» Exercise objective: Return, word for word, the lines of the listing below from the one with "2. Space and" through the one with "4. Counts, l=0.", and no other lines.

» Source records:
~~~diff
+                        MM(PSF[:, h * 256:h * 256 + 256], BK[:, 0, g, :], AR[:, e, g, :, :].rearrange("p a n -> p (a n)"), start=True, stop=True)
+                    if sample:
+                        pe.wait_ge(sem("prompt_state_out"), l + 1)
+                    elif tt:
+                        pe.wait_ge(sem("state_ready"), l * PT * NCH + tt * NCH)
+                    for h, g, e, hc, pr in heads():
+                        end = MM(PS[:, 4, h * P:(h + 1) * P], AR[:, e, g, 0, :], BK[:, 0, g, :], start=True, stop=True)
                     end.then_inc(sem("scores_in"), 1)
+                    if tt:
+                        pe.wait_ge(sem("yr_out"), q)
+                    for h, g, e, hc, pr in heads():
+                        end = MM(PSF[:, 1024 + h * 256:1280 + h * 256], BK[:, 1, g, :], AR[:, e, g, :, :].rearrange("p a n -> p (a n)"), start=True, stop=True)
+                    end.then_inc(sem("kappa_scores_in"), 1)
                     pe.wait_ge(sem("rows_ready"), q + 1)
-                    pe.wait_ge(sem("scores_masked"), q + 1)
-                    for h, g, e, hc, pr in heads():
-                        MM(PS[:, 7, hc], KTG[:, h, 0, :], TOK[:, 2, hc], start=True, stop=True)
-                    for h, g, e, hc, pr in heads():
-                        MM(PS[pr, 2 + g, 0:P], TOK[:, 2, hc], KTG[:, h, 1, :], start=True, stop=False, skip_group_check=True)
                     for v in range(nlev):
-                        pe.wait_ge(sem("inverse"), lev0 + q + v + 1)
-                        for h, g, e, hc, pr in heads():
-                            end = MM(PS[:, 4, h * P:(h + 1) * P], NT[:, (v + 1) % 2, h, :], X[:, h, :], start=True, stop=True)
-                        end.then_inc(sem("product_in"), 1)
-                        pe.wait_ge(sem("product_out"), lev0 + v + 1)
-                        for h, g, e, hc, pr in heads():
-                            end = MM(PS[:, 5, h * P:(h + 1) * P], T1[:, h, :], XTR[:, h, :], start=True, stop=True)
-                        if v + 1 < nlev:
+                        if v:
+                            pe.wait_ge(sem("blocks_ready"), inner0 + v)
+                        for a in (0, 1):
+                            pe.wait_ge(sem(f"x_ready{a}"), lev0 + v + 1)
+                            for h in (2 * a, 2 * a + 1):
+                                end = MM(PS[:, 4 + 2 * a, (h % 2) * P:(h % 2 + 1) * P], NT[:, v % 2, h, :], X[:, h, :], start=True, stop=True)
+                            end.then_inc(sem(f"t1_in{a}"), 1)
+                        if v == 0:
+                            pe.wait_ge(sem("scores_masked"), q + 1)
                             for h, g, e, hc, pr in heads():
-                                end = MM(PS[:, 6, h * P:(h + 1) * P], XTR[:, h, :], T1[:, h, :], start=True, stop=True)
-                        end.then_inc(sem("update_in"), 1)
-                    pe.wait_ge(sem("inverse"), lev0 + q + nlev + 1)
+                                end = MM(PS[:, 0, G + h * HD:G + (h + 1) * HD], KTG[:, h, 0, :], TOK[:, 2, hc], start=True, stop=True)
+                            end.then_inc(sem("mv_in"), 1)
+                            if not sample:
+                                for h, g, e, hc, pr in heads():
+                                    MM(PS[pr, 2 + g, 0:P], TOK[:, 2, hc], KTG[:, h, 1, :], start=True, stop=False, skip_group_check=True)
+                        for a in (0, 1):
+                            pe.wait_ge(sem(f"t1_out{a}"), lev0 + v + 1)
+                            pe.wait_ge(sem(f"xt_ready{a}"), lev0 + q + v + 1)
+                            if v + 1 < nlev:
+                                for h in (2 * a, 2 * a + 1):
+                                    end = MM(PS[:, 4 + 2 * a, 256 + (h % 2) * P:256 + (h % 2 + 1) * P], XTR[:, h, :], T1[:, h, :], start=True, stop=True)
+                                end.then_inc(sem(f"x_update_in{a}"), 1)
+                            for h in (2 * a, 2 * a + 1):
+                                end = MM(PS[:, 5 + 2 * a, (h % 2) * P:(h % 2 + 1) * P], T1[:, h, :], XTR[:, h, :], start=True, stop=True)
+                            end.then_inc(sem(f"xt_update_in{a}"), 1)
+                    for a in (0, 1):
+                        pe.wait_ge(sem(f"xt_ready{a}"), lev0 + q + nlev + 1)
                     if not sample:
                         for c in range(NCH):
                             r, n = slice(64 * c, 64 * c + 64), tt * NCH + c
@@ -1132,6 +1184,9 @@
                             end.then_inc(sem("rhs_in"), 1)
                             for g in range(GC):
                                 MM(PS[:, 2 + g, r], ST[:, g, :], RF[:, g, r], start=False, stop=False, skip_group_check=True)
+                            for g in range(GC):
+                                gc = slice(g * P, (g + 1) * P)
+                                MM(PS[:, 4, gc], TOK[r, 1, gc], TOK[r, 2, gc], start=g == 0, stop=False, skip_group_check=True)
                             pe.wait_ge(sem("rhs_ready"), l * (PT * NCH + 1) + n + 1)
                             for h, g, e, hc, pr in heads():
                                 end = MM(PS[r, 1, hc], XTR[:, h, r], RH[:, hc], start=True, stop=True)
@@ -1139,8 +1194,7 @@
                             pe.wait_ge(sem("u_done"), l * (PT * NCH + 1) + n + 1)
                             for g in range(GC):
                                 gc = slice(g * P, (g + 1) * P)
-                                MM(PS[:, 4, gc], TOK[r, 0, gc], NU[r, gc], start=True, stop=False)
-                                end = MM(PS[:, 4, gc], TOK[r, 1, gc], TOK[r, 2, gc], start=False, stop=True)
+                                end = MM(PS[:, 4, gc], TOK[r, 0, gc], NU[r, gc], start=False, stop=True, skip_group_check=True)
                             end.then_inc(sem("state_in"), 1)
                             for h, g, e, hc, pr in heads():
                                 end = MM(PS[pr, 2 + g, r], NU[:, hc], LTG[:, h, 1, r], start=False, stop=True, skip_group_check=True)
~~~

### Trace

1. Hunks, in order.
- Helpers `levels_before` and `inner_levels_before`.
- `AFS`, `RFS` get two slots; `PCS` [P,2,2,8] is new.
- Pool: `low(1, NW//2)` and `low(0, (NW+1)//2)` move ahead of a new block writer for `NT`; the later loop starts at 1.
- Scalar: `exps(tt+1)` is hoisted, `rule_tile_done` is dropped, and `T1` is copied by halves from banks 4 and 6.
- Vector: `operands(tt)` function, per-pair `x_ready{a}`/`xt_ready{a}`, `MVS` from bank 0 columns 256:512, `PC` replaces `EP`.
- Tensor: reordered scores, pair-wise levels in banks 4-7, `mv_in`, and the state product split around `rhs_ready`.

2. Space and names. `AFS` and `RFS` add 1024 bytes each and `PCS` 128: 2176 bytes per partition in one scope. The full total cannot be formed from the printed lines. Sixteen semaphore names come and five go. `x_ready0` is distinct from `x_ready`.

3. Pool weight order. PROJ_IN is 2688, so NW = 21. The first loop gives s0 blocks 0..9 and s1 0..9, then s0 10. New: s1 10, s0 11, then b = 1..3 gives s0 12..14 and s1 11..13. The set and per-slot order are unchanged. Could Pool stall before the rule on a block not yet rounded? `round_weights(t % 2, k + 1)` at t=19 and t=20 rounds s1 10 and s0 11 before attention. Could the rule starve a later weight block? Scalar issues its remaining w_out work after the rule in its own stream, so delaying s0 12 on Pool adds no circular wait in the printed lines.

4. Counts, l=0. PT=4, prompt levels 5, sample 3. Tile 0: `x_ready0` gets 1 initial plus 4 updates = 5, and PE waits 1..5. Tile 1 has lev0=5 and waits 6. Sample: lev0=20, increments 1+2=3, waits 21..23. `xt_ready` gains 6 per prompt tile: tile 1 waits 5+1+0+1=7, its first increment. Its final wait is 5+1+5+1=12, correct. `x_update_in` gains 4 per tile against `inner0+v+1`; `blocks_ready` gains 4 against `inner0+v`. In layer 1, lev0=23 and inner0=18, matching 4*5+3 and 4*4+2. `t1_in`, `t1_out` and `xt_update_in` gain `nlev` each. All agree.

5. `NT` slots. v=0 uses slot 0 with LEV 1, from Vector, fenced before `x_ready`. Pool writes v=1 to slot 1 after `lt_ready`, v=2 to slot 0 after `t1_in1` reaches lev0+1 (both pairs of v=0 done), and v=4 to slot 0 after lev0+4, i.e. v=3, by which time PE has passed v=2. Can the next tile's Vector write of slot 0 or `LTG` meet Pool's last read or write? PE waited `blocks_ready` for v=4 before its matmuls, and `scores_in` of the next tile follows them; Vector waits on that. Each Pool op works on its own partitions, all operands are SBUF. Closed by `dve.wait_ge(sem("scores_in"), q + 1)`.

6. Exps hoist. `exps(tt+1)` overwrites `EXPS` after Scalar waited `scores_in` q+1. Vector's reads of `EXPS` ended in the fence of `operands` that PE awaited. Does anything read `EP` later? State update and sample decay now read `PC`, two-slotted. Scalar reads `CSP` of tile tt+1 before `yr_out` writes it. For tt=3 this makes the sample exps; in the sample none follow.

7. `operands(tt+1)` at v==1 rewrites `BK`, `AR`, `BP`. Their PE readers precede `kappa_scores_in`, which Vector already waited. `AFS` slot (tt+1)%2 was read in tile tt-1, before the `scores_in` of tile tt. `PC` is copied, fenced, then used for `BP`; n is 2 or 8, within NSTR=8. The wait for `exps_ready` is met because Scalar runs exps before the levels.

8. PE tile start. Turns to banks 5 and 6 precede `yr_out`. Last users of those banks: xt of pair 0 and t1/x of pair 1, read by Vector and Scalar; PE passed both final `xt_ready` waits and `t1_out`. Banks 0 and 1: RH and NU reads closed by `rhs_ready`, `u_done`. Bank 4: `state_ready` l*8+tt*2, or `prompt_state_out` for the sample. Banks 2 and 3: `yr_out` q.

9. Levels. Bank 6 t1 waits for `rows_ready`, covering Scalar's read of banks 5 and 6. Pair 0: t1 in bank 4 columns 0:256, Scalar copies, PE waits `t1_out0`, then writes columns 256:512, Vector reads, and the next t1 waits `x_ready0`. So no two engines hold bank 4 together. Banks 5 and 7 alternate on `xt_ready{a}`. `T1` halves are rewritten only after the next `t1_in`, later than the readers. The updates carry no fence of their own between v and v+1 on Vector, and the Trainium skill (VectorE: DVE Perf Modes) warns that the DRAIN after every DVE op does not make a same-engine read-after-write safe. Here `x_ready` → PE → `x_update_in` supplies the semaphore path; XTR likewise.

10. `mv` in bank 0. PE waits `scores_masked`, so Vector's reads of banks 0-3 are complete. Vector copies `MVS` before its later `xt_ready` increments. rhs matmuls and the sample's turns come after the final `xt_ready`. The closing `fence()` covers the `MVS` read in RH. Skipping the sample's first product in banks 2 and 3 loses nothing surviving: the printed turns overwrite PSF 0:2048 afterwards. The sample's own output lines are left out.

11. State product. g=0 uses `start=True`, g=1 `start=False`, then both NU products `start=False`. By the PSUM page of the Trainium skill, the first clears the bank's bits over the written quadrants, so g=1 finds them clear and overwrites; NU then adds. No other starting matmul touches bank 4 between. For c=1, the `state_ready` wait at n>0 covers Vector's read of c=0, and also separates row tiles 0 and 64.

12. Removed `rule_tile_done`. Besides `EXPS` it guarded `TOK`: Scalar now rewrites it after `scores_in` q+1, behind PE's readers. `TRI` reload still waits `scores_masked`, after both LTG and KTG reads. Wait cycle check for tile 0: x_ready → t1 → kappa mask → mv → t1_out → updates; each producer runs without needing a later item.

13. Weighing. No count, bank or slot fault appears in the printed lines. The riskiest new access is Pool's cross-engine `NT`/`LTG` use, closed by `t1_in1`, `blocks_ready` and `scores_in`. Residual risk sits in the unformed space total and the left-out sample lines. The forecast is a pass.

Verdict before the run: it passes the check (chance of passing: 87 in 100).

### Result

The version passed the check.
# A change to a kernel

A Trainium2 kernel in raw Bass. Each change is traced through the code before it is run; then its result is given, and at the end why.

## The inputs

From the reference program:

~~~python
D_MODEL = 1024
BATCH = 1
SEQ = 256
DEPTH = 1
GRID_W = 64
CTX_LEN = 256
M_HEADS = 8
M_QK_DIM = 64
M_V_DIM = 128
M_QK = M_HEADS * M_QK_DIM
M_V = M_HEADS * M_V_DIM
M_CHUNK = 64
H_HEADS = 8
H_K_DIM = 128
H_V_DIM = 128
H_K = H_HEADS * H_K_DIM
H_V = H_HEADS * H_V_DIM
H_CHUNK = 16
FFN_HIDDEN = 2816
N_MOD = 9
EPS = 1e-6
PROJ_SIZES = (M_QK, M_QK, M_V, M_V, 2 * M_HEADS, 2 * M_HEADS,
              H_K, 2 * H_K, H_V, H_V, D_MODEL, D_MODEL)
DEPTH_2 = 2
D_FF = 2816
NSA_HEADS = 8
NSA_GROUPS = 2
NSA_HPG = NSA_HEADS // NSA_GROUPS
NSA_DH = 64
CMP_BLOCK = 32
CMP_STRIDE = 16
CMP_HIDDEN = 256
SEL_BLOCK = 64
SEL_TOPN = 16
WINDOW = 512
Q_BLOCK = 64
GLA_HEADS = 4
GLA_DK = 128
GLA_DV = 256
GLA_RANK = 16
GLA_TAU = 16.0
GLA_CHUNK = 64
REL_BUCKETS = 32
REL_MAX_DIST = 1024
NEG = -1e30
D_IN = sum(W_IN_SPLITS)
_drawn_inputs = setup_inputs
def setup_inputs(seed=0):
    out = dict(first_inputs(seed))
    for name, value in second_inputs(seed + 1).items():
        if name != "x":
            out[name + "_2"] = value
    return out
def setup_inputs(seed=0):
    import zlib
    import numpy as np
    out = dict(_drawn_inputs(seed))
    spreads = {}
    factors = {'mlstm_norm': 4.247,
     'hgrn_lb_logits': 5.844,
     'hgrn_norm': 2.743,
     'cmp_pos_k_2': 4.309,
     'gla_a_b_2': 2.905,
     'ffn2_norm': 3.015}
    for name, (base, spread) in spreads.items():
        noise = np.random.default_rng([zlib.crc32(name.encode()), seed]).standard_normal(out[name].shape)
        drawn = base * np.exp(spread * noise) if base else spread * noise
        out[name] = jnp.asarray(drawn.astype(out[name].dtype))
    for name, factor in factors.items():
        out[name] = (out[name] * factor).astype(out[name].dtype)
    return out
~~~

» Solution:
2. Space and names. `AFS` and `RFS` add 1024 bytes each and `PCS` 128: 2176 bytes per partition in one scope. The full total cannot be formed from the printed lines. Sixteen semaphore names come and five go. `x_ready0` is distinct from `x_ready`.

3. Pool weight order. PROJ_IN is 2688, so NW = 21. The first loop gives s0 blocks 0..9 and s1 0..9, then s0 10. New: s1 10, s0 11, then b = 1..3 gives s0 12..14 and s1 11..13. The set and per-slot order are unchanged. Could Pool stall before the rule on a block not yet rounded? `round_weights(t % 2, k + 1)` at t=19 and t=20 rounds s1 10 and s0 11 before attention. Could the rule starve a later weight block? Scalar issues its remaining w_out work after the rule in its own stream, so delaying s0 12 on Pool adds no circular wait in the printed lines.

4. Counts, l=0. PT=4, prompt levels 5, sample 3. Tile 0: `x_ready0` gets 1 initial plus 4 updates = 5, and PE waits 1..5. Tile 1 has lev0=5 and waits 6. Sample: lev0=20, increments 1+2=3, waits 21..23. `xt_ready` gains 6 per prompt tile: tile 1 waits 5+1+0+1=7, its first increment. Its final wait is 5+1+5+1=12, correct. `x_update_in` gains 4 per tile against `inner0+v+1`; `blocks_ready` gains 4 against `inner0+v`. In layer 1, lev0=23 and inner0=18, matching 4*5+3 and 4*4+2. `t1_in`, `t1_out` and `xt_update_in` gain `nlev` each. All agree.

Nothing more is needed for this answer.